▶ WHAT YOU NEED TO DO:
The expected answer is all of the entries, written out exactly.
# # #
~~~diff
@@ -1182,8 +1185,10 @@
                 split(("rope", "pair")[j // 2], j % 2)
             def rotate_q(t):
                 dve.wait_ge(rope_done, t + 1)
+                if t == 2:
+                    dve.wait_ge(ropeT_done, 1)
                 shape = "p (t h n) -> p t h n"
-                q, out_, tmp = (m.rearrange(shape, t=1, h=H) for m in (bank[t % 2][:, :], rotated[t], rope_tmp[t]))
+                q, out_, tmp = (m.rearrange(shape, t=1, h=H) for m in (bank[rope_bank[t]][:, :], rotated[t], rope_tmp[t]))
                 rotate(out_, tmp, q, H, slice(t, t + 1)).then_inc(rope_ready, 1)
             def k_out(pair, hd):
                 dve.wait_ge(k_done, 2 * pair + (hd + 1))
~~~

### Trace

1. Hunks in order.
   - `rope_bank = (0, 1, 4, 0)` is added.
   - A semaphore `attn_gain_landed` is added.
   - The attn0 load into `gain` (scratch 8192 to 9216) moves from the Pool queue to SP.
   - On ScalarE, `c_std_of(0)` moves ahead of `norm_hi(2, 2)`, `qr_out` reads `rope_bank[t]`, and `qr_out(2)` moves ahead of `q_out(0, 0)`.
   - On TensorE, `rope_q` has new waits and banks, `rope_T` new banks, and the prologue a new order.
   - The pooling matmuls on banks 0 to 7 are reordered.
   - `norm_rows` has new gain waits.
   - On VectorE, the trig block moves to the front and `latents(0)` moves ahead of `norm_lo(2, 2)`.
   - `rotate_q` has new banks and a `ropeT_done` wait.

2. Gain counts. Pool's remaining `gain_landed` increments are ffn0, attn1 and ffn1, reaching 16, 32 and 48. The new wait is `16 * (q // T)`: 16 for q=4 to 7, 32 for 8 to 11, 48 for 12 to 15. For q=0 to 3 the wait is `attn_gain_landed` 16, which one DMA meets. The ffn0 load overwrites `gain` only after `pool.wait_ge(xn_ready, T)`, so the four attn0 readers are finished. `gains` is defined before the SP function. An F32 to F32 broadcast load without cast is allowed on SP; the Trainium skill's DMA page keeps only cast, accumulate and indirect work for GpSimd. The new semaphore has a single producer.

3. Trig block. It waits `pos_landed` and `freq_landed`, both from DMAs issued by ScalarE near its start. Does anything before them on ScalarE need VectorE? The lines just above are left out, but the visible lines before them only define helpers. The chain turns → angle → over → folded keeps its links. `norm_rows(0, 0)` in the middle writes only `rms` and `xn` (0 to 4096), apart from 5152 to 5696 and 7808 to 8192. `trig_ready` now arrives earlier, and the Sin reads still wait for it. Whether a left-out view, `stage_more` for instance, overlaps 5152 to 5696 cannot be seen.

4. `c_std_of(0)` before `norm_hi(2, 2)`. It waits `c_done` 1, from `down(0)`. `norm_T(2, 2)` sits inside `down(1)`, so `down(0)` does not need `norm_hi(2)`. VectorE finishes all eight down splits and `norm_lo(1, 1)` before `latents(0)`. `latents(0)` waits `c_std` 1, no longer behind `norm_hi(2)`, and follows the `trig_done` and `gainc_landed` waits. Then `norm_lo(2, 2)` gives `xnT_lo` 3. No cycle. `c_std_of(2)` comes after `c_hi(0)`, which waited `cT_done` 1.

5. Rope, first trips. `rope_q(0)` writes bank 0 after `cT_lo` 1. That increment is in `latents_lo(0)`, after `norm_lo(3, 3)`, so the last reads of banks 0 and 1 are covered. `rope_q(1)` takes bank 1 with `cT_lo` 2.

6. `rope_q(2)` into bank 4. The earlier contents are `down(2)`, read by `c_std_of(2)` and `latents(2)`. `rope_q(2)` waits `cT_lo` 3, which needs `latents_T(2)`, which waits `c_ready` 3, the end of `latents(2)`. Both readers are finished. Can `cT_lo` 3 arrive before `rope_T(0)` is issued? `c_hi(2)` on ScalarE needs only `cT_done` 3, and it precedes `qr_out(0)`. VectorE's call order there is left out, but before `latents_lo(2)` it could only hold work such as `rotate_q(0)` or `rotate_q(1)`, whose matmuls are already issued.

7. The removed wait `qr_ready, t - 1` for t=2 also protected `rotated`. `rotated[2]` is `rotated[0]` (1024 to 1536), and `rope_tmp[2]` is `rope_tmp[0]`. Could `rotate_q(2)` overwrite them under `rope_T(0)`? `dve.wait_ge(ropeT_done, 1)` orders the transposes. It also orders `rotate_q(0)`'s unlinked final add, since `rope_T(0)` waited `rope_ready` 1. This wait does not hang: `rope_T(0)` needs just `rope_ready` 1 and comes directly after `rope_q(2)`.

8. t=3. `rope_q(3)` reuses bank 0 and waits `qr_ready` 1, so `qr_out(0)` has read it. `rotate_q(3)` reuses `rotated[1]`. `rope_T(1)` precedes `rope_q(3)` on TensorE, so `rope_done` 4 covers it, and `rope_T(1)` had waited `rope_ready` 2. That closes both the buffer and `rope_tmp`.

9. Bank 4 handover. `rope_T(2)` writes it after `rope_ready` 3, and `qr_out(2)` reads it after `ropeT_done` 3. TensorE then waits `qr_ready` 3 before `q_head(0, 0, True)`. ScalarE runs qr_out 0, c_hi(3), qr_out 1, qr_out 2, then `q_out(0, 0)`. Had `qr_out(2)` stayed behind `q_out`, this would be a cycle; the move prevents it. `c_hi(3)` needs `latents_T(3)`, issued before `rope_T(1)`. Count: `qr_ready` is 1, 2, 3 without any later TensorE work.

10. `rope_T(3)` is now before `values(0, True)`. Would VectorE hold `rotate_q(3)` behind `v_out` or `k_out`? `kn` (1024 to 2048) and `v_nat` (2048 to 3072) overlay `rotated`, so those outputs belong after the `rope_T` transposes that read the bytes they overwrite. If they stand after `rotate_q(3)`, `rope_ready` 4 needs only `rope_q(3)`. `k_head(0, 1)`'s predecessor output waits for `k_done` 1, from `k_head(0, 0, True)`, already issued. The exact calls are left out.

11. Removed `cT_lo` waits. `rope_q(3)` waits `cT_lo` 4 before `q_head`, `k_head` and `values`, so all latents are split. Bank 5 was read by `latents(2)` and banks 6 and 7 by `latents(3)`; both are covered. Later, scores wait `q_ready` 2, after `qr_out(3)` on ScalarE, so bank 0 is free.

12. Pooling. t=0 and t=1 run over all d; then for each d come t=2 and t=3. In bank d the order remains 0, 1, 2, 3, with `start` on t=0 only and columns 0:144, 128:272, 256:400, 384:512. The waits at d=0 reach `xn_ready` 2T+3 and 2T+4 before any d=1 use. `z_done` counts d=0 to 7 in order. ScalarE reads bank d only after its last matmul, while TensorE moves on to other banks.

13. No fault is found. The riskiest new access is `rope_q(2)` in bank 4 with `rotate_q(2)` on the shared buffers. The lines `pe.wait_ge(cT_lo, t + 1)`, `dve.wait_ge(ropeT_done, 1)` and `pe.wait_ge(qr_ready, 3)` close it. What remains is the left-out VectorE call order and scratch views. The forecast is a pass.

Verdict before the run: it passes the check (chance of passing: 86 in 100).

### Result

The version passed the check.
# # #
▶ SOLUTION FOR THIS PROBLEM:
~~~diff
@@ -1182,8 +1185,10 @@
                 split(("rope", "pair")[j // 2], j % 2)
             def rotate_q(t):
                 dve.wait_ge(rope_done, t + 1)
+                if t == 2:
+                    dve.wait_ge(ropeT_done, 1)
                 shape = "p (t h n) -> p t h n"
-                q, out_, tmp = (m.rearrange(shape, t=1, h=H) for m in (bank[t % 2][:, :], rotated[t], rope_tmp[t]))
+                q, out_, tmp = (m.rearrange(shape, t=1, h=H) for m in (bank[rope_bank[t]][:, :], rotated[t], rope_tmp[t]))
                 rotate(out_, tmp, q, H, slice(t, t + 1)).then_inc(rope_ready, 1)
             def k_out(pair, hd):
                 dve.wait_ge(k_done, 2 * pair + (hd + 1))
~~~

### Trace

1. Hunks in order.
   - `rope_bank = (0, 1, 4, 0)` is added.
   - A semaphore `attn_gain_landed` is added.
   - The attn0 load into `gain` (scratch 8192 to 9216) moves from the Pool queue to SP.
   - On ScalarE, `c_std_of(0)` moves ahead of `norm_hi(2, 2)`, `qr_out` reads `rope_bank[t]`, and `qr_out(2)` moves ahead of `q_out(0, 0)`.
   - On TensorE, `rope_q` has new waits and banks, `rope_T` new banks, and the prologue a new order.
   - The pooling matmuls on banks 0 to 7 are reordered.
   - `norm_rows` has new gain waits.
   - On VectorE, the trig block moves to the front and `latents(0)` moves ahead of `norm_lo(2, 2)`.
   - `rotate_q` has new banks and a `ropeT_done` wait.

2. Gain counts. Pool's remaining `gain_landed` increments are ffn0, attn1 and ffn1, reaching 16, 32 and 48. The new wait is `16 * (q // T)`: 16 for q=4 to 7, 32 for 8 to 11, 48 for 12 to 15. For q=0 to 3 the wait is `attn_gain_landed` 16, which one DMA meets. The ffn0 load overwrites `gain` only after `pool.wait_ge(xn_ready, T)`, so the four attn0 readers are finished. `gains` is defined before the SP function. An F32 to F32 broadcast load without cast is allowed on SP; the Trainium skill's DMA page keeps only cast, accumulate and indirect work for GpSimd. The new semaphore has a single producer.

3. Trig block. It waits `pos_landed` and `freq_landed`, both from DMAs issued by ScalarE near its start. Does anything before them on ScalarE need VectorE? The lines just above are left out, but the visible lines before them only define helpers. The chain turns → angle → over → folded keeps its links. `norm_rows(0, 0)` in the middle writes only `rms` and `xn` (0 to 4096), apart from 5152 to 5696 and 7808 to 8192. `trig_ready` now arrives earlier, and the Sin reads still wait for it. Whether a left-out view, `stage_more` for instance, overlaps 5152 to 5696 cannot be seen.

4. `c_std_of(0)` before `norm_hi(2, 2)`. It waits `c_done` 1, from `down(0)`. `norm_T(2, 2)` sits inside `down(1)`, so `down(0)` does not need `norm_hi(2)`. VectorE finishes all eight down splits and `norm_lo(1, 1)` before `latents(0)`. `latents(0)` waits `c_std` 1, no longer behind `norm_hi(2)`, and follows the `trig_done` and `gainc_landed` waits. Then `norm_lo(2, 2)` gives `xnT_lo` 3. No cycle. `c_std_of(2)` comes after `c_hi(0)`, which waited `cT_done` 1.

5. Rope, first trips. `rope_q(0)` writes bank 0 after `cT_lo` 1. That increment is in `latents_lo(0)`, after `norm_lo(3, 3)`, so the last reads of banks 0 and 1 are covered. `rope_q(1)` takes bank 1 with `cT_lo` 2.

6. `rope_q(2)` into bank 4. The earlier contents are `down(2)`, read by `c_std_of(2)` and `latents(2)`. `rope_q(2)` waits `cT_lo` 3, which needs `latents_T(2)`, which waits `c_ready` 3, the end of `latents(2)`. Both readers are finished. Can `cT_lo` 3 arrive before `rope_T(0)` is issued? `c_hi(2)` on ScalarE needs only `cT_done` 3, and it precedes `qr_out(0)`. VectorE's call order there is left out, but before `latents_lo(2)` it could only hold work such as `rotate_q(0)` or `rotate_q(1)`, whose matmuls are already issued.

7. The removed wait `qr_ready, t - 1` for t=2 also protected `rotated`. `rotated[2]` is `rotated[0]` (1024 to 1536), and `rope_tmp[2]` is `rope_tmp[0]`. Could `rotate_q(2)` overwrite them under `rope_T(0)`? `dve.wait_ge(ropeT_done, 1)` orders the transposes. It also orders `rotate_q(0)`'s unlinked final add, since `rope_T(0)` waited `rope_ready` 1. This wait does not hang: `rope_T(0)` needs just `rope_ready` 1 and comes directly after `rope_q(2)`.

8. t=3. `rope_q(3)` reuses bank 0 and waits `qr_ready` 1, so `qr_out(0)` has read it. `rotate_q(3)` reuses `rotated[1]`. `rope_T(1)` precedes `rope_q(3)` on TensorE, so `rope_done` 4 covers it, and `rope_T(1)` had waited `rope_ready` 2. That closes both the buffer and `rope_tmp`.

9. Bank 4 handover. `rope_T(2)` writes it after `rope_ready` 3, and `qr_out(2)` reads it after `ropeT_done` 3. TensorE then waits `qr_ready` 3 before `q_head(0, 0, True)`. ScalarE runs qr_out 0, c_hi(3), qr_out 1, qr_out 2, then `q_out(0, 0)`. Had `qr_out(2)` stayed behind `q_out`, this would be a cycle; the move prevents it. `c_hi(3)` needs `latents_T(3)`, issued before `rope_T(1)`. Count: `qr_ready` is 1, 2, 3 without any later TensorE work.

10. `rope_T(3)` is now before `values(0, True)`. Would VectorE hold `rotate_q(3)` behind `v_out` or `k_out`? `kn` (1024 to 2048) and `v_nat` (2048 to 3072) overlay `rotated`, so those outputs belong after the `rope_T` transposes that read the bytes they overwrite. If they stand after `rotate_q(3)`, `rope_ready` 4 needs only `rope_q(3)`. `k_head(0, 1)`'s predecessor output waits for `k_done` 1, from `k_head(0, 0, True)`, already issued. The exact calls are left out.

11. Removed `cT_lo` waits. `rope_q(3)` waits `cT_lo` 4 before `q_head`, `k_head` and `values`, so all latents are split. Bank 5 was read by `latents(2)` and banks 6 and 7 by `latents(3)`; both are covered. Later, scores wait `q_ready` 2, after `qr_out(3)` on ScalarE, so bank 0 is free.

12. Pooling. t=0 and t=1 run over all d; then for each d come t=2 and t=3. In bank d the order remains 0, 1, 2, 3, with `start` on t=0 only and columns 0:144, 128:272, 256:400, 384:512. The waits at d=0 reach `xn_ready` 2T+3 and 2T+4 before any d=1 use. `z_done` counts d=0 to 7 in order. ScalarE reads bank d only after its last matmul, while TensorE moves on to other banks.

13. No fault is found. The riskiest new access is `rope_q(2)` in bank 4 with `rotate_q(2)` on the shared buffers. The lines `pe.wait_ge(cT_lo, t + 1)`, `dve.wait_ge(ropeT_done, 1)` and `pe.wait_ge(qr_ready, 3)` close it. What remains is the left-out VectorE call order and scratch views. The forecast is a pass.

Verdict before the run: it passes the check (chance of passing: 86 in 100).

### Result

The version passed the check.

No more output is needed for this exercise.